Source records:
+ + +

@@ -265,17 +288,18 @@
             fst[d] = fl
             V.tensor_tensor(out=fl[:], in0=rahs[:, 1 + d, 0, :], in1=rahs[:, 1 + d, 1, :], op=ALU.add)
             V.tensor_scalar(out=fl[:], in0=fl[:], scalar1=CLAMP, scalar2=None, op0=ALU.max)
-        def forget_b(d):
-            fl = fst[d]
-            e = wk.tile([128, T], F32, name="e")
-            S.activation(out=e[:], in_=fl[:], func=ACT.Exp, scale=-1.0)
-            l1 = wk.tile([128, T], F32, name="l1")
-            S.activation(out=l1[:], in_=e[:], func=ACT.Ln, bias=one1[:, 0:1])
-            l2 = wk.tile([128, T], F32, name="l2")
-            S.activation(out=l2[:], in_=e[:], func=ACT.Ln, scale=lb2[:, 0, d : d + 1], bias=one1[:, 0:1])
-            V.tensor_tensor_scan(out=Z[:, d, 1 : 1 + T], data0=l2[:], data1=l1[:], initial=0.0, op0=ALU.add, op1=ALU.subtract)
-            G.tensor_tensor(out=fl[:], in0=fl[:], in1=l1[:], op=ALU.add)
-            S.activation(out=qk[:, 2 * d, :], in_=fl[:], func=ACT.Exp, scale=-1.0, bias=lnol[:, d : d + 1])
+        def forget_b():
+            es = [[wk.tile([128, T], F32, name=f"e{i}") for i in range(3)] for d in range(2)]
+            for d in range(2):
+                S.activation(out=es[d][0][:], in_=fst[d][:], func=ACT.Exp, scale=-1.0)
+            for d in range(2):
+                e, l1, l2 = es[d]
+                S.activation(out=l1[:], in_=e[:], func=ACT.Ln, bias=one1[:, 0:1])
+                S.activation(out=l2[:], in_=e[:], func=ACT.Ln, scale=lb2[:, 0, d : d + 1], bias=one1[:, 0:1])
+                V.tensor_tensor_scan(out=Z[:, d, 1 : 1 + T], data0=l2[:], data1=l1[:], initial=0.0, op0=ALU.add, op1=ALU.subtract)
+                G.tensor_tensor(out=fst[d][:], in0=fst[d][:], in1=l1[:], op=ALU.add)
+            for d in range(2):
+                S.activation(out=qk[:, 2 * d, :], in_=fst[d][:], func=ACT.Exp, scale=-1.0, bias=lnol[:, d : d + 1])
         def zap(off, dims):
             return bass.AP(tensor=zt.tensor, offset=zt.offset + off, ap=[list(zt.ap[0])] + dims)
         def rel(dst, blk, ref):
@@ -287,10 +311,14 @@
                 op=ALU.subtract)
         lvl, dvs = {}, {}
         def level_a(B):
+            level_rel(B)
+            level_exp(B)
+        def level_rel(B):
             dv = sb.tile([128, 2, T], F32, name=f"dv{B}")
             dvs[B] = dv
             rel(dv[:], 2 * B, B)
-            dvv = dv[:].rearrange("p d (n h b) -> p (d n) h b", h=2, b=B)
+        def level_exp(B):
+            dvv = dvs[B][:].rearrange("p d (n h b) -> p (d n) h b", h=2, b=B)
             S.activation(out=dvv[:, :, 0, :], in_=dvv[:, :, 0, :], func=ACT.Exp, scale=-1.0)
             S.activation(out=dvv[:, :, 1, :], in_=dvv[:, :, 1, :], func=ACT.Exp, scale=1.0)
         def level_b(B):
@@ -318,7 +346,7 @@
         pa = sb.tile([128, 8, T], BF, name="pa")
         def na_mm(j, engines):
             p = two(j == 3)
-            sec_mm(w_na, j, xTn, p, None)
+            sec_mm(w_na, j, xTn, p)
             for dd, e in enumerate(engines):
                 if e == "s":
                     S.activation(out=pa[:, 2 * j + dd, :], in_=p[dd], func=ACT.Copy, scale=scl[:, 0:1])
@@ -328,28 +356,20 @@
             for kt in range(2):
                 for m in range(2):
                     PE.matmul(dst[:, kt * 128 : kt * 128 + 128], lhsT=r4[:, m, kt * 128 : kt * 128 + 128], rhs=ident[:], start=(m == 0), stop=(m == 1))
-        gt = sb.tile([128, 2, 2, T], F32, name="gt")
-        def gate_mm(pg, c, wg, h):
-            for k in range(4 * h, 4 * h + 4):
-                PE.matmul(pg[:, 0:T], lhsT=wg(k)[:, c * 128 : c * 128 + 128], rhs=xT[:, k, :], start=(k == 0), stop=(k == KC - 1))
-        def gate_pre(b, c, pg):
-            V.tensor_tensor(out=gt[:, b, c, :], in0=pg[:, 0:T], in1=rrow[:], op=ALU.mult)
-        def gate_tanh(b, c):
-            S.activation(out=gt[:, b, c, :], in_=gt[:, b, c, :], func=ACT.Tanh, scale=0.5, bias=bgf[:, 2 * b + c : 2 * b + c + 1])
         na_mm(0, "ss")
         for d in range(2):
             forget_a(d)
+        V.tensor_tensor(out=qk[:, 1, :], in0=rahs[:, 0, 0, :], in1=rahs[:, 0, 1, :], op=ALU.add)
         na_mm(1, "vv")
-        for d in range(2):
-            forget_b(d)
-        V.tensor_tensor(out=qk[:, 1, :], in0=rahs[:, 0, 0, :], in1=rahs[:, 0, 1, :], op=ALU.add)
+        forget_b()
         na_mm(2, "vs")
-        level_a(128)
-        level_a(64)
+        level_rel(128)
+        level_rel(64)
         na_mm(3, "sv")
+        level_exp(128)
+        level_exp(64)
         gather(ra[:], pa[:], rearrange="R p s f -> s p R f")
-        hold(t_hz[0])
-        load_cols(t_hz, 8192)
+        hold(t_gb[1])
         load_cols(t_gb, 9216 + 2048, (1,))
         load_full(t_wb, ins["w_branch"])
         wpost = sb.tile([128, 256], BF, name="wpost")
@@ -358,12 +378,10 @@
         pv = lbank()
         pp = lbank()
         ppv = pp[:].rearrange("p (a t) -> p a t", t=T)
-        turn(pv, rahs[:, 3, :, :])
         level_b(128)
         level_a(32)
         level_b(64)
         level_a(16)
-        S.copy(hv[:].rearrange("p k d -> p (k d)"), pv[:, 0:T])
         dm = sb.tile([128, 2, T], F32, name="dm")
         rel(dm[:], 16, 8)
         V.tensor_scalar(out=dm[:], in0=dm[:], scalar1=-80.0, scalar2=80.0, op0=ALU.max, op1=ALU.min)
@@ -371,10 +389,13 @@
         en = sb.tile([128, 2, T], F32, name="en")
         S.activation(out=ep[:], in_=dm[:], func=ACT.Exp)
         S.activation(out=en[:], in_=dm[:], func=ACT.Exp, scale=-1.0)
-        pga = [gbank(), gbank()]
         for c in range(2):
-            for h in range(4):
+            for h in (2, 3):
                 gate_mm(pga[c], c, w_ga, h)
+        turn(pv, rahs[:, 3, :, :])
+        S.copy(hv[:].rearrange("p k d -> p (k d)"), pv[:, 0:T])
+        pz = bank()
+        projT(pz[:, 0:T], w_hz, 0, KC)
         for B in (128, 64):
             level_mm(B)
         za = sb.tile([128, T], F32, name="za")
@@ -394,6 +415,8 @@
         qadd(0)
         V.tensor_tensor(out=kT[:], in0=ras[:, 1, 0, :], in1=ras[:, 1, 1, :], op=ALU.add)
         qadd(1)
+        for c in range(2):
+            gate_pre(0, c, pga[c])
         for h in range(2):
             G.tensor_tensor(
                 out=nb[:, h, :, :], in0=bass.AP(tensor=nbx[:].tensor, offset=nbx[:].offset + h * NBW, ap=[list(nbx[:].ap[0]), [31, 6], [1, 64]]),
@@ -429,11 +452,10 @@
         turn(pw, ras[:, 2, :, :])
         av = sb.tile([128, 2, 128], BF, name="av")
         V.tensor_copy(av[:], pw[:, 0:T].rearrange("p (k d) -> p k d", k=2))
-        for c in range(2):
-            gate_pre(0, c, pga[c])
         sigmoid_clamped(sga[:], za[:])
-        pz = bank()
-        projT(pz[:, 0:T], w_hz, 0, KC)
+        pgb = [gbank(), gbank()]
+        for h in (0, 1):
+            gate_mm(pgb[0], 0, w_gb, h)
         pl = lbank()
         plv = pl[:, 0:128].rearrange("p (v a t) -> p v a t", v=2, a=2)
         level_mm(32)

+ + +

__Assignment__: Lines that hold the word "stop" are the ones to copy from the entries above.

__Task answer__:
                     PE.matmul(dst[:, kt * 128 : kt * 128 + 128], lhsT=r4[:, m, kt * 128 : kt * 128 + 128], rhs=ident[:], start=(m == 0), stop=(m == 1))
-                PE.matmul(pg[:, 0:T], lhsT=wg(k)[:, c * 128 : c * 128 + 128], rhs=xT[:, k, :], start=(k == 0), stop=(k == KC - 1))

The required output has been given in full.